Only an exact reprint of all the data is acceptable.

▶ [Items listed in a dataset]
== Segment start ==

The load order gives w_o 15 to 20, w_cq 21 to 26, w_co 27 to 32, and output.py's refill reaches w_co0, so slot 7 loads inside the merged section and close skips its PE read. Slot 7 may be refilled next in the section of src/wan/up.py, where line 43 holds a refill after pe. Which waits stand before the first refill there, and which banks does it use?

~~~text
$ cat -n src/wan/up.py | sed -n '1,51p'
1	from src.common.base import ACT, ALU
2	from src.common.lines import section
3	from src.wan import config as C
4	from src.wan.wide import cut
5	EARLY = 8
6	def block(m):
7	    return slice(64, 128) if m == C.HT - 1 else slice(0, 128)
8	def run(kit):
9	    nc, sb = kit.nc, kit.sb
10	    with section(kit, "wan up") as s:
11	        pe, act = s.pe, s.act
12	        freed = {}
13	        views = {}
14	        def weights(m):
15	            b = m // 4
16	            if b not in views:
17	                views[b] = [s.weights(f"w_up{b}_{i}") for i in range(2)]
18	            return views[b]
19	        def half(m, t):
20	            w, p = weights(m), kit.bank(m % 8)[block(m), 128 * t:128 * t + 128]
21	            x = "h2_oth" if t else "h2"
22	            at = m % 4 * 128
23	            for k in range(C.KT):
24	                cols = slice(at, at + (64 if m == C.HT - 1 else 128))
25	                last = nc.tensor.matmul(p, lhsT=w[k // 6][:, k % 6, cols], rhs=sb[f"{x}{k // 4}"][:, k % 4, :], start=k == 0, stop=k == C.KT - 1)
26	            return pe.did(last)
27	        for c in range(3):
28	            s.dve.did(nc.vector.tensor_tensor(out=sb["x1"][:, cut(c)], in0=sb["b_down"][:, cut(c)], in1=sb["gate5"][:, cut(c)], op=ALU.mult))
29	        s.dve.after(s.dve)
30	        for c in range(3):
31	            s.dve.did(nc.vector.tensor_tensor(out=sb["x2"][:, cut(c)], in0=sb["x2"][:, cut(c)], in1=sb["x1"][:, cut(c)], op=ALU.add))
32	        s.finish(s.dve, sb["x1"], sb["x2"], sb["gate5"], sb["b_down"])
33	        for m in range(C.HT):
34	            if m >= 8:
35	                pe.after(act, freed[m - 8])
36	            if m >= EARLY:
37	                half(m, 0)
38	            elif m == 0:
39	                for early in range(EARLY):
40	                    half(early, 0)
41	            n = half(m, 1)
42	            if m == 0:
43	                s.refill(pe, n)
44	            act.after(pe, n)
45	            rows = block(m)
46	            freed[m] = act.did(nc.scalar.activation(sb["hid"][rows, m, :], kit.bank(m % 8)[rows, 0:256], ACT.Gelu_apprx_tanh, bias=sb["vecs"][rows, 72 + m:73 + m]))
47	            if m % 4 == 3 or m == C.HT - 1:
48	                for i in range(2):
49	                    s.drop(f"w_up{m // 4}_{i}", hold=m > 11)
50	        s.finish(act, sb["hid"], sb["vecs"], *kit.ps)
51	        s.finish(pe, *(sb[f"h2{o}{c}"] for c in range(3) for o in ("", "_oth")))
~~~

== Segment end ==

▶ [WRITTEN ANSWER]
The load order gives w_o 15 to 20, w_cq 21 to 26, w_co 27 to 32, and output.py's refill reaches w_co0, so slot 7 loads inside the merged section and close skips its PE read. Slot 7 may be refilled next in the section of src/wan/up.py, where line 43 holds a refill after pe. Which waits stand before the first refill there, and which banks does it use?

~~~text
$ cat -n src/wan/up.py | sed -n '1,51p'
1	from src.common.base import ACT, ALU
2	from src.common.lines import section
3	from src.wan import config as C
4	from src.wan.wide import cut
5	EARLY = 8
6	def block(m):
7	    return slice(64, 128) if m == C.HT - 1 else slice(0, 128)
8	def run(kit):
9	    nc, sb = kit.nc, kit.sb
10	    with section(kit, "wan up") as s:
11	        pe, act = s.pe, s.act
12	        freed = {}
13	        views = {}
14	        def weights(m):
15	            b = m // 4
16	            if b not in views:
17	                views[b] = [s.weights(f"w_up{b}_{i}") for i in range(2)]
18	            return views[b]
19	        def half(m, t):
20	            w, p = weights(m), kit.bank(m % 8)[block(m), 128 * t:128 * t + 128]
21	            x = "h2_oth" if t else "h2"
22	            at = m % 4 * 128
23	            for k in range(C.KT):
24	                cols = slice(at, at + (64 if m == C.HT - 1 else 128))
25	                last = nc.tensor.matmul(p, lhsT=w[k // 6][:, k % 6, cols], rhs=sb[f"{x}{k // 4}"][:, k % 4, :], start=k == 0, stop=k == C.KT - 1)
26	            return pe.did(last)
27	        for c in range(3):
28	            s.dve.did(nc.vector.tensor_tensor(out=sb["x1"][:, cut(c)], in0=sb["b_down"][:, cut(c)], in1=sb["gate5"][:, cut(c)], op=ALU.mult))
29	        s.dve.after(s.dve)
30	        for c in range(3):
31	            s.dve.did(nc.vector.tensor_tensor(out=sb["x2"][:, cut(c)], in0=sb["x2"][:, cut(c)], in1=sb["x1"][:, cut(c)], op=ALU.add))
32	        s.finish(s.dve, sb["x1"], sb["x2"], sb["gate5"], sb["b_down"])
33	        for m in range(C.HT):
34	            if m >= 8:
35	                pe.after(act, freed[m - 8])
36	            if m >= EARLY:
37	                half(m, 0)
38	            elif m == 0:
39	                for early in range(EARLY):
40	                    half(early, 0)
41	            n = half(m, 1)
42	            if m == 0:
43	                s.refill(pe, n)
44	            act.after(pe, n)
45	            rows = block(m)
46	            freed[m] = act.did(nc.scalar.activation(sb["hid"][rows, m, :], kit.bank(m % 8)[rows, 0:256], ACT.Gelu_apprx_tanh, bias=sb["vecs"][rows, 72 + m:73 + m]))
47	            if m % 4 == 3 or m == C.HT - 1:
48	                for i in range(2):
49	                    s.drop(f"w_up{m // 4}_{i}", hold=m > 11)
50	        s.finish(act, sb["hid"], sb["vecs"], *kit.ps)
51	        s.finish(pe, *(sb[f"h2{o}{c}"] for c in range(3) for o in ("", "_oth")))
~~~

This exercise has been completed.